_Your goal:_ Pull every line containing "calls" out of the material below.

****************

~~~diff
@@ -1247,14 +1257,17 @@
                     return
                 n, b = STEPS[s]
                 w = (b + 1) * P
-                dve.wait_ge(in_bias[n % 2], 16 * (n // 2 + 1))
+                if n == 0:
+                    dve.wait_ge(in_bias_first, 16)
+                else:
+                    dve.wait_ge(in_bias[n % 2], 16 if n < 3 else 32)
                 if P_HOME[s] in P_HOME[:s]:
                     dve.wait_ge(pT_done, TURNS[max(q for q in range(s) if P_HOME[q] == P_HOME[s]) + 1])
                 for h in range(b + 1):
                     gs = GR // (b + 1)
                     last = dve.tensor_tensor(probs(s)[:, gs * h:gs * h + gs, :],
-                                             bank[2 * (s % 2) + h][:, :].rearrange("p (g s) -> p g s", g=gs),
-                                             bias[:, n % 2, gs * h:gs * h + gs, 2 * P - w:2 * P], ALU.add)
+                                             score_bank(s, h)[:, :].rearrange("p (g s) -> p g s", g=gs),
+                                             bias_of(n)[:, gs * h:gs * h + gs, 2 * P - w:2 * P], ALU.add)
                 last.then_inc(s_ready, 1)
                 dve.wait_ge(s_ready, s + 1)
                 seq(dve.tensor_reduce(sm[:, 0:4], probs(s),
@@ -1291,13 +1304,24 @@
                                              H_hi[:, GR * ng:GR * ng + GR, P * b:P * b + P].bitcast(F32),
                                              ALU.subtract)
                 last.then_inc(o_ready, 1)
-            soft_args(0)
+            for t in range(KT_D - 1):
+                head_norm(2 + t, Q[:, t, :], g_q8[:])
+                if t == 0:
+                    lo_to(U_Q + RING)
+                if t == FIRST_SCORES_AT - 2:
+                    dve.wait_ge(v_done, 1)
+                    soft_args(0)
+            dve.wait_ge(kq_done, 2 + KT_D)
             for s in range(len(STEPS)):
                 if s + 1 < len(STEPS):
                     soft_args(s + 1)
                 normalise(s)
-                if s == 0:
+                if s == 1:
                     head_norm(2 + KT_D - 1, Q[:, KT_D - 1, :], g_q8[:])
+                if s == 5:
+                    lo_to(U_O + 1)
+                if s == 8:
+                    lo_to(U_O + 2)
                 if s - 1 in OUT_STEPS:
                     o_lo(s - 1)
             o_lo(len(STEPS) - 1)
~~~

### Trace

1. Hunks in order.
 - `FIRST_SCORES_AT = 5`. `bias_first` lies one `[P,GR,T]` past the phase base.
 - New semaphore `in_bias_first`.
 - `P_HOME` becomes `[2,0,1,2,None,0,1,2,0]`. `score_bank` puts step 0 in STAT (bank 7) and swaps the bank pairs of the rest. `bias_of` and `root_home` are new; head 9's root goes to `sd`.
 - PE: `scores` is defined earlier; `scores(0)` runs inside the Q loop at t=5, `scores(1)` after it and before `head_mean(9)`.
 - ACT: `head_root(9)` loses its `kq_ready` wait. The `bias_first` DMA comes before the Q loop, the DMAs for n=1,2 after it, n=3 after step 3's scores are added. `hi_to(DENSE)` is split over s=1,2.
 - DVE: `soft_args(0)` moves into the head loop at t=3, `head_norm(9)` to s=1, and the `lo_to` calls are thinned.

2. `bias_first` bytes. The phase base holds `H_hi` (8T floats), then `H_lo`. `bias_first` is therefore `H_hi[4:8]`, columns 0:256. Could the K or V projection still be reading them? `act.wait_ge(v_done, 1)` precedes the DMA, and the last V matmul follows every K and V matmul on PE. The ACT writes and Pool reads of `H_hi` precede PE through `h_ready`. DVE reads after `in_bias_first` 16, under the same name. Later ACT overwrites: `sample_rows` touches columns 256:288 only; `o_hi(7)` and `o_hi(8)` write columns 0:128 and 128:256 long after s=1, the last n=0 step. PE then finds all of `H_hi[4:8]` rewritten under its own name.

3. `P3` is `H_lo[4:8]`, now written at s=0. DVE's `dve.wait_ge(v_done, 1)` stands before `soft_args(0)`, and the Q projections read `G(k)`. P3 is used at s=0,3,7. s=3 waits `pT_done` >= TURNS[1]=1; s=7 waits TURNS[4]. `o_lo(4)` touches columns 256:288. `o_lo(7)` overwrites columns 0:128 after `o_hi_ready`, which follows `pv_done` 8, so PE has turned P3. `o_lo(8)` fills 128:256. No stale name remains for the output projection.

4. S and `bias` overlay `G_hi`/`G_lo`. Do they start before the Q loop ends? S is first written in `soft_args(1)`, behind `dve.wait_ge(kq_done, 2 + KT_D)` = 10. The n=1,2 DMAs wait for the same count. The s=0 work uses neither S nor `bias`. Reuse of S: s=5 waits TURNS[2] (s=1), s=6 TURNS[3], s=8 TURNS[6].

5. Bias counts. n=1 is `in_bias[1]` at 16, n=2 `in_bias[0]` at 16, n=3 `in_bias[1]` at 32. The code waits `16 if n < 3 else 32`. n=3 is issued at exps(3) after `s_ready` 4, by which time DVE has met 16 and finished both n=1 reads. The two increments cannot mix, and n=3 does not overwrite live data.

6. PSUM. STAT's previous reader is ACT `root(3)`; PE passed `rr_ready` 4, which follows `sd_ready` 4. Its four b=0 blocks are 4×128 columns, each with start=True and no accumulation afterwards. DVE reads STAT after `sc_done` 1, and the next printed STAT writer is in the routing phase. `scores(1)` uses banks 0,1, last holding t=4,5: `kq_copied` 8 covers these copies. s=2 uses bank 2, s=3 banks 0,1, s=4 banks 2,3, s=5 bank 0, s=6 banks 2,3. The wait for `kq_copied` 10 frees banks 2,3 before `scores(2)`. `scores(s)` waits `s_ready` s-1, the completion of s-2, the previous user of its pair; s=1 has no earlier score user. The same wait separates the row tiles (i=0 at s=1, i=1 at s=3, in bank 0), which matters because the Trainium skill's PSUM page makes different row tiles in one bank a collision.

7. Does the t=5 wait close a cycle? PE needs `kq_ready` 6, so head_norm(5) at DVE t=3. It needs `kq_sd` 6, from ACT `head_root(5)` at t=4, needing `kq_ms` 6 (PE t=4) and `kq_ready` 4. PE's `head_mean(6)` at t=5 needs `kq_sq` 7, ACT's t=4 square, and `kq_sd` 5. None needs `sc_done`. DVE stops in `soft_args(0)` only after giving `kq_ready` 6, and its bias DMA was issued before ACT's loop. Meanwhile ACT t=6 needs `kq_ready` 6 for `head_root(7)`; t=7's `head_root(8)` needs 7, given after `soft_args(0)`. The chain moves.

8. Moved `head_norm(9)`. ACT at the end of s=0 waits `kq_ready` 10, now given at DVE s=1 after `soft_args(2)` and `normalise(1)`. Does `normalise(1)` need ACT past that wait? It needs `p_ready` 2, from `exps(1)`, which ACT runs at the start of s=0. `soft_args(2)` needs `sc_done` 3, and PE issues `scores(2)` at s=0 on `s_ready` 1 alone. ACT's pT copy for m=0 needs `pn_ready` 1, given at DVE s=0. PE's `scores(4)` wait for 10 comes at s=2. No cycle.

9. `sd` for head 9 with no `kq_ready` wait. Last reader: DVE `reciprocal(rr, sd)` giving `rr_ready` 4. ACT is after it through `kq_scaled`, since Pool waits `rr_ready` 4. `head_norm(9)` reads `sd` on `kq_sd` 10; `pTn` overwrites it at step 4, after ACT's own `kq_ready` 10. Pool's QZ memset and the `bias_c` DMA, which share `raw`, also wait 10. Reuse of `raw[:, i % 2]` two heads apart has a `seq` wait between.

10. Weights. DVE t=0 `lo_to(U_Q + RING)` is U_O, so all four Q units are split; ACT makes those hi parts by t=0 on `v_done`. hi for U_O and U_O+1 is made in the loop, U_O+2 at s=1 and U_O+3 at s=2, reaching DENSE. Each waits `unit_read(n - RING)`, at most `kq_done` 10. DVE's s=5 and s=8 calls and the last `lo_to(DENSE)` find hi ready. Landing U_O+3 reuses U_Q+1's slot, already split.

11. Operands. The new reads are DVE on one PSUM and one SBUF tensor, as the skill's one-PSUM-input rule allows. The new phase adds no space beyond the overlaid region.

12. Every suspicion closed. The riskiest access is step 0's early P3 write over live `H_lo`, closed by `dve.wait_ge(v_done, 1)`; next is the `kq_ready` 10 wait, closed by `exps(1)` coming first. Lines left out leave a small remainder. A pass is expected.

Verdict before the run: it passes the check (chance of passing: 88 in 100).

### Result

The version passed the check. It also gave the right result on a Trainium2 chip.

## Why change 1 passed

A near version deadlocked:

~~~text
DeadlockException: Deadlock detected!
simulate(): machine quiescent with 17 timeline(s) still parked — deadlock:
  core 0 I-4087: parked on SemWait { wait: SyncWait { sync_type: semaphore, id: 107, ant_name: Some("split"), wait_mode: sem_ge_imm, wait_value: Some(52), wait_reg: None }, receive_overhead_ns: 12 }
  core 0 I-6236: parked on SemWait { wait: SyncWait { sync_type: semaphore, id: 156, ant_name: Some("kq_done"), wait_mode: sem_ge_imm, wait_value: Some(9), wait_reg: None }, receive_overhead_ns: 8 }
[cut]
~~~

****************

_Reply to the exercise:_
 - DVE: `soft_args(0)` moves into the head loop at t=3, `head_norm(9)` to s=1, and the `lo_to` calls are thinned.
10. Weights. DVE t=0 `lo_to(U_Q + RING)` is U_O, so all four Q units are split; ACT makes those hi parts by t=0 on `v_done`. hi for U_O and U_O+1 is made in the loop, U_O+2 at s=1 and U_O+3 at s=2, reaching DENSE. Each waits `unit_read(n - RING)`, at most `kq_done` 10. DVE's s=5 and s=8 calls and the last `lo_to(DENSE)` find hi ready. Landing U_O+3 reuses U_Q+1's slot, already split.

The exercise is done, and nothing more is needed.